*ACTION ITEM*: Identify every line in the records below that contains the word "bass", and copy each of those lines.

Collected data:
----

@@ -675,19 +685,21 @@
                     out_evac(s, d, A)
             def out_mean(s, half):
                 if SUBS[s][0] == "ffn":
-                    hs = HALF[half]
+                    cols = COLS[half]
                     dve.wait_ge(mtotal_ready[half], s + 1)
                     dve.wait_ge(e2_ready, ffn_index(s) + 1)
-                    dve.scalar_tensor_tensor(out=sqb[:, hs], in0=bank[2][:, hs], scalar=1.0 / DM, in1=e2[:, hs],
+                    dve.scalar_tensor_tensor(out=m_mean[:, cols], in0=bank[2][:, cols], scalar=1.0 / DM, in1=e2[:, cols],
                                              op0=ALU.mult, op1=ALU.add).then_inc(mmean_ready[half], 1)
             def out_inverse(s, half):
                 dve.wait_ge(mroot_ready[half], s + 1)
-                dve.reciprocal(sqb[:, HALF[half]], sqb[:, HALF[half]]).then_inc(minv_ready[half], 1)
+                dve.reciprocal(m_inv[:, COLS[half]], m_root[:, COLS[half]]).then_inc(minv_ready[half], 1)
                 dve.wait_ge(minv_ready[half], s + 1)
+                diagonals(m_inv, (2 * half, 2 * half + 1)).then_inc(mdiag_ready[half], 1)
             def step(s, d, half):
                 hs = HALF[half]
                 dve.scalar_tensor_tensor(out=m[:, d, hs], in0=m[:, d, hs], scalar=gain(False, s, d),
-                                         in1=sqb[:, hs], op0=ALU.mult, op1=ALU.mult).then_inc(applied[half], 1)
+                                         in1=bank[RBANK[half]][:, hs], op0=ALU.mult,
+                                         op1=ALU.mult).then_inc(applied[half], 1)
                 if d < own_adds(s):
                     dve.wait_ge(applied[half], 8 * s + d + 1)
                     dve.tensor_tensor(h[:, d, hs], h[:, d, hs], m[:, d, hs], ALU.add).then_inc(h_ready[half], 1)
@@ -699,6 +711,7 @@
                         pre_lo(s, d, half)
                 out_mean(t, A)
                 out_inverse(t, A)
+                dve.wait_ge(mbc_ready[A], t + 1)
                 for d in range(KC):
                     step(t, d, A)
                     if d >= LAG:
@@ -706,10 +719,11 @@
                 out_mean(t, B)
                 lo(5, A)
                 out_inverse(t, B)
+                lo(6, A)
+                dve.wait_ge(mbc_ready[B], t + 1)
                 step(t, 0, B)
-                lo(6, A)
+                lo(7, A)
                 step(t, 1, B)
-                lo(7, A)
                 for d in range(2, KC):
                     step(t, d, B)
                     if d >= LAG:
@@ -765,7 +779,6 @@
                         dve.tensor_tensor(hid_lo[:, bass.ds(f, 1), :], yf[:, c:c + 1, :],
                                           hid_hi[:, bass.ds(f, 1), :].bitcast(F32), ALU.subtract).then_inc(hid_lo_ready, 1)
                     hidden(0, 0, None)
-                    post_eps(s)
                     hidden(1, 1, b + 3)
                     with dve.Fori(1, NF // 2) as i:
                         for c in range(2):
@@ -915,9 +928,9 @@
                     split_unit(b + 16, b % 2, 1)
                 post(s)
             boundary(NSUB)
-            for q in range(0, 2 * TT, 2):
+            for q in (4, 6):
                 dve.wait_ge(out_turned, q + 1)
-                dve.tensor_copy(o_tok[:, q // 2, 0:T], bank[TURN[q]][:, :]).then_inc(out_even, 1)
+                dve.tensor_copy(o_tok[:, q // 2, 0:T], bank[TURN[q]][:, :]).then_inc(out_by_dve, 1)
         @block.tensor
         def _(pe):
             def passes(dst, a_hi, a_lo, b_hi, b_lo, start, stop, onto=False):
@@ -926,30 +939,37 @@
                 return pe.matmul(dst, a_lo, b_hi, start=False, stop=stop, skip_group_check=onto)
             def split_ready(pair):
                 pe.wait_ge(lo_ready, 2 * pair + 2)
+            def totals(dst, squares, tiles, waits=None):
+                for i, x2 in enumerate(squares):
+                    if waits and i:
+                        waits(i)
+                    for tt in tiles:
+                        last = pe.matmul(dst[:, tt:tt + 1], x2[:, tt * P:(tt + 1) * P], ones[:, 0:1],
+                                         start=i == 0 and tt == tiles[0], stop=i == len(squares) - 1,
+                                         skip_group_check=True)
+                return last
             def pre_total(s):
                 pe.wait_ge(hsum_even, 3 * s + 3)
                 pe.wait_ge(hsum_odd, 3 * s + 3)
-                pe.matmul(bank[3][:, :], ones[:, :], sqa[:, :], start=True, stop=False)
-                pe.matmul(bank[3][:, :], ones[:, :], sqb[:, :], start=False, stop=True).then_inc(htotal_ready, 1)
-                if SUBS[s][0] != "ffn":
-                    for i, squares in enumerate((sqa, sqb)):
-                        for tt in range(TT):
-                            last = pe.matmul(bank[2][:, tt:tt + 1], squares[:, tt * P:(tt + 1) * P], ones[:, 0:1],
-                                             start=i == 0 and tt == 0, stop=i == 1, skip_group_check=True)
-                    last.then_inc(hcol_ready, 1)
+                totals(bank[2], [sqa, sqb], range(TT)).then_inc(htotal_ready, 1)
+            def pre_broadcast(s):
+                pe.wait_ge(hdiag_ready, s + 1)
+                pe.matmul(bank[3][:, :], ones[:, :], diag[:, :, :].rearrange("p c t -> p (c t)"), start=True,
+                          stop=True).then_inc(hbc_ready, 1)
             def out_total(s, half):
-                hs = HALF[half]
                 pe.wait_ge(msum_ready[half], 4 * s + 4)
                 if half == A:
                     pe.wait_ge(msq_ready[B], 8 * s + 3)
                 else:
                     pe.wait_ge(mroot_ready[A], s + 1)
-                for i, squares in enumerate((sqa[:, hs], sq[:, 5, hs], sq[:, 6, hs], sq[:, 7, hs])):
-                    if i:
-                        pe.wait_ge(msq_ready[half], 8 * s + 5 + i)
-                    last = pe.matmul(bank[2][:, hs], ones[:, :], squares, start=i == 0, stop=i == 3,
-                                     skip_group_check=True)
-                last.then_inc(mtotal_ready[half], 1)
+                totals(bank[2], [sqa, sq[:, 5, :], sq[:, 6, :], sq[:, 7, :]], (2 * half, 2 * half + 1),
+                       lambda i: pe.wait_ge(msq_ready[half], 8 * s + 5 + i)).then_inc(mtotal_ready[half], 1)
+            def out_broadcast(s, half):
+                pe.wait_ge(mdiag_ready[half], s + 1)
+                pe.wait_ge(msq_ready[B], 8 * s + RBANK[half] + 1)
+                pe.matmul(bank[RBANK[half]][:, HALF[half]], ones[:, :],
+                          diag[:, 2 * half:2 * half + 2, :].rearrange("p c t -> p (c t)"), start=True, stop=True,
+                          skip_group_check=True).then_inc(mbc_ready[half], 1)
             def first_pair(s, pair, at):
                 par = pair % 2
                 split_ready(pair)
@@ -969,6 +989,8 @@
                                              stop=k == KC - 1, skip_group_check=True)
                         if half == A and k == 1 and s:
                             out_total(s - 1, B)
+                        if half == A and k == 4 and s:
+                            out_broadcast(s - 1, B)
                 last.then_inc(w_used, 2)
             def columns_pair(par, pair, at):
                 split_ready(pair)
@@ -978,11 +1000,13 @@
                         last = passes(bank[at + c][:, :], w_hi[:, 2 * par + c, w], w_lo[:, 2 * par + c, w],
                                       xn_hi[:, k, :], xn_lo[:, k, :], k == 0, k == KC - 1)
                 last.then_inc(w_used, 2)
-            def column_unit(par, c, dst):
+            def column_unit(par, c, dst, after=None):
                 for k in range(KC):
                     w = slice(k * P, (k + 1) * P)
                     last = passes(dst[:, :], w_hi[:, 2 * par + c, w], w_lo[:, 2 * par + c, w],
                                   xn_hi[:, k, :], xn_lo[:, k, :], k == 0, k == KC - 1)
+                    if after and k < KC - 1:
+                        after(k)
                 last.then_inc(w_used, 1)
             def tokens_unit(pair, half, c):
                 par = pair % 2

----

*TASK OUTPUT*:
                         dve.tensor_tensor(hid_lo[:, bass.ds(f, 1), :], yf[:, c:c + 1, :],
                                           hid_hi[:, bass.ds(f, 1), :].bitcast(F32), ALU.subtract).then_inc(hid_lo_ready, 1)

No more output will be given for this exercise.